**Task to complete**
Repeat the line that contains "import numpy as np" exactly, along with each following line up to and including the last line of the entries.

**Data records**

╔══

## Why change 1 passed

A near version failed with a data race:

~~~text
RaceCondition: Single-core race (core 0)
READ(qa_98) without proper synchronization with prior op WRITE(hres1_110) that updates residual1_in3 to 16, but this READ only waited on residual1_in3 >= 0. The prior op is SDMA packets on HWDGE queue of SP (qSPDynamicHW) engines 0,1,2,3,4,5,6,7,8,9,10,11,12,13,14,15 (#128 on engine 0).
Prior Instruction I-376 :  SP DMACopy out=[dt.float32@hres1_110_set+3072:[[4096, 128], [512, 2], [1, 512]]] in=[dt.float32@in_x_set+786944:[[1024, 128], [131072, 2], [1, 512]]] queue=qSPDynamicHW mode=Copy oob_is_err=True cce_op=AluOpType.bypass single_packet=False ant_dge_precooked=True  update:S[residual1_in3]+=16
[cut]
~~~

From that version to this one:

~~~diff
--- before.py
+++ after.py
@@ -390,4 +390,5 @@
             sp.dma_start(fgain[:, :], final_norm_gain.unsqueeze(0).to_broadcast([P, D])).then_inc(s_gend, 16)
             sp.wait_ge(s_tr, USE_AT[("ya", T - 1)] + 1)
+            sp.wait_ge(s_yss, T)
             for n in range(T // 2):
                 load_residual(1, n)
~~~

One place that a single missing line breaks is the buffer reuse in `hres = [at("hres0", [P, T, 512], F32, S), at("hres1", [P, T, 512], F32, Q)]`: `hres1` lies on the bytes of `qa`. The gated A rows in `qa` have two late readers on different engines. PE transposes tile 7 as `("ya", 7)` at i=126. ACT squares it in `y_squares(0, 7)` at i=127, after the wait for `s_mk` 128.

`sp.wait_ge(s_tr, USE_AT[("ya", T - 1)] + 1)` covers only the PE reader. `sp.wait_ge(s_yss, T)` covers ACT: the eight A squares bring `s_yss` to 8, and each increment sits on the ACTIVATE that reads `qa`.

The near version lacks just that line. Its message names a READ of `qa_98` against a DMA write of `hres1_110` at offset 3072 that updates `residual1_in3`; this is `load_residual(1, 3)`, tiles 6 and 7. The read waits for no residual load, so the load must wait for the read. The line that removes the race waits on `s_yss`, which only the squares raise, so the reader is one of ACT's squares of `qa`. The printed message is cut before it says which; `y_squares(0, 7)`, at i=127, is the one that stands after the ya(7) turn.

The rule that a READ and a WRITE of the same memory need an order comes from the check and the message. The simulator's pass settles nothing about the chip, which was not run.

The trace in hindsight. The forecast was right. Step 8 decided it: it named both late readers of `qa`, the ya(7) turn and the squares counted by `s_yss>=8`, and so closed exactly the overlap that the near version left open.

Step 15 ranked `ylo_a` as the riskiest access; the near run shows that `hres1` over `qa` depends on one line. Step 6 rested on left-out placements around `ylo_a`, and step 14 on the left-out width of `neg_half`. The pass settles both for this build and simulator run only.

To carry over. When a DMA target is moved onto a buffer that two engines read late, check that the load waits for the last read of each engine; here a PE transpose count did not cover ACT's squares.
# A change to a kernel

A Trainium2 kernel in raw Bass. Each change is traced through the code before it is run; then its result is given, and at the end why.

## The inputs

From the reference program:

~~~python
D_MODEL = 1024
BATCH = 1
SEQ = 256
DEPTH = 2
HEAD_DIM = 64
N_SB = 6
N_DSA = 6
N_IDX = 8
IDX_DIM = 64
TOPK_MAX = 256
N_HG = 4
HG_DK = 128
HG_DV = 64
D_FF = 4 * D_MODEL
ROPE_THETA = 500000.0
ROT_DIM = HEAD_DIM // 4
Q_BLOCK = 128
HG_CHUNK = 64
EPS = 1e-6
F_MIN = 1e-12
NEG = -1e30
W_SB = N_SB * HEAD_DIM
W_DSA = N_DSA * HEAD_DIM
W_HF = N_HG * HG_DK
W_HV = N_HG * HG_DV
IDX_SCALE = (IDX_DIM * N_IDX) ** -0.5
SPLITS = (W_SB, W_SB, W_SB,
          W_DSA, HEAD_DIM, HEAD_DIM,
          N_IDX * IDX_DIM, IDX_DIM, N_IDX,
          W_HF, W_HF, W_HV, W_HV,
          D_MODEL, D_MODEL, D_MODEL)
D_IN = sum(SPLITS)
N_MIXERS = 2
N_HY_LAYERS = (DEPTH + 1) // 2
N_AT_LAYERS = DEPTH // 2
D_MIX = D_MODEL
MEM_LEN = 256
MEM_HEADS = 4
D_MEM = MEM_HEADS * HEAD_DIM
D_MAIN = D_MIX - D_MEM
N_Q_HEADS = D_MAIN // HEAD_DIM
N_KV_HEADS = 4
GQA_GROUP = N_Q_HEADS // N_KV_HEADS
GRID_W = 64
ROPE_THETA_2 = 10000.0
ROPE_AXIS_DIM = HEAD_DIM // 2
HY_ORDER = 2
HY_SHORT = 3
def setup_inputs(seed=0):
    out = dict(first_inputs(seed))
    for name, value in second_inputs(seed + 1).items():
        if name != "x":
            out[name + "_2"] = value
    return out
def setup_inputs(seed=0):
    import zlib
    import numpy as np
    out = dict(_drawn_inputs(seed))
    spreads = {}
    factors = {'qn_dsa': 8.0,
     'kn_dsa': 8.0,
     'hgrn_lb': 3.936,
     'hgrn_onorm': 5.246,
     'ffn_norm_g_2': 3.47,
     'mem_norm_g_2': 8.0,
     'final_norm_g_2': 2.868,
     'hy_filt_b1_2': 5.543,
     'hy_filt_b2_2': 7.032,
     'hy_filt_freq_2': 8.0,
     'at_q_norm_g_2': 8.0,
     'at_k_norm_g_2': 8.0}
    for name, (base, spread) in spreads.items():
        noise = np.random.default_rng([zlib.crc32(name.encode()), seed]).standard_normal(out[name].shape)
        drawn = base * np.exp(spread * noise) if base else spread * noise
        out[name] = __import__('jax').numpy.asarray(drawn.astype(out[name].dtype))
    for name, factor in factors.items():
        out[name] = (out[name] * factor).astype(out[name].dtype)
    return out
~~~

╚══

**Reply to the exercise**
    import numpy as np
    out = dict(_drawn_inputs(seed))
    spreads = {}
    factors = {'qn_dsa': 8.0,
     'kn_dsa': 8.0,
     'hgrn_lb': 3.936,
     'hgrn_onorm': 5.246,
     'ffn_norm_g_2': 3.47,
     'mem_norm_g_2': 8.0,
     'final_norm_g_2': 2.868,
     'hy_filt_b1_2': 5.543,
     'hy_filt_b2_2': 7.032,
     'hy_filt_freq_2': 8.0,
     'at_q_norm_g_2': 8.0,
     'at_k_norm_g_2': 8.0}
    for name, (base, spread) in spreads.items():
        noise = np.random.default_rng([zlib.crc32(name.encode()), seed]).standard_normal(out[name].shape)
        drawn = base * np.exp(spread * noise) if base else spread * noise
        out[name] = __import__('jax').numpy.asarray(drawn.astype(out[name].dtype))
    for name, factor in factors.items():
        out[name] = (out[name] * factor).astype(out[name].dtype)
    return out
~~~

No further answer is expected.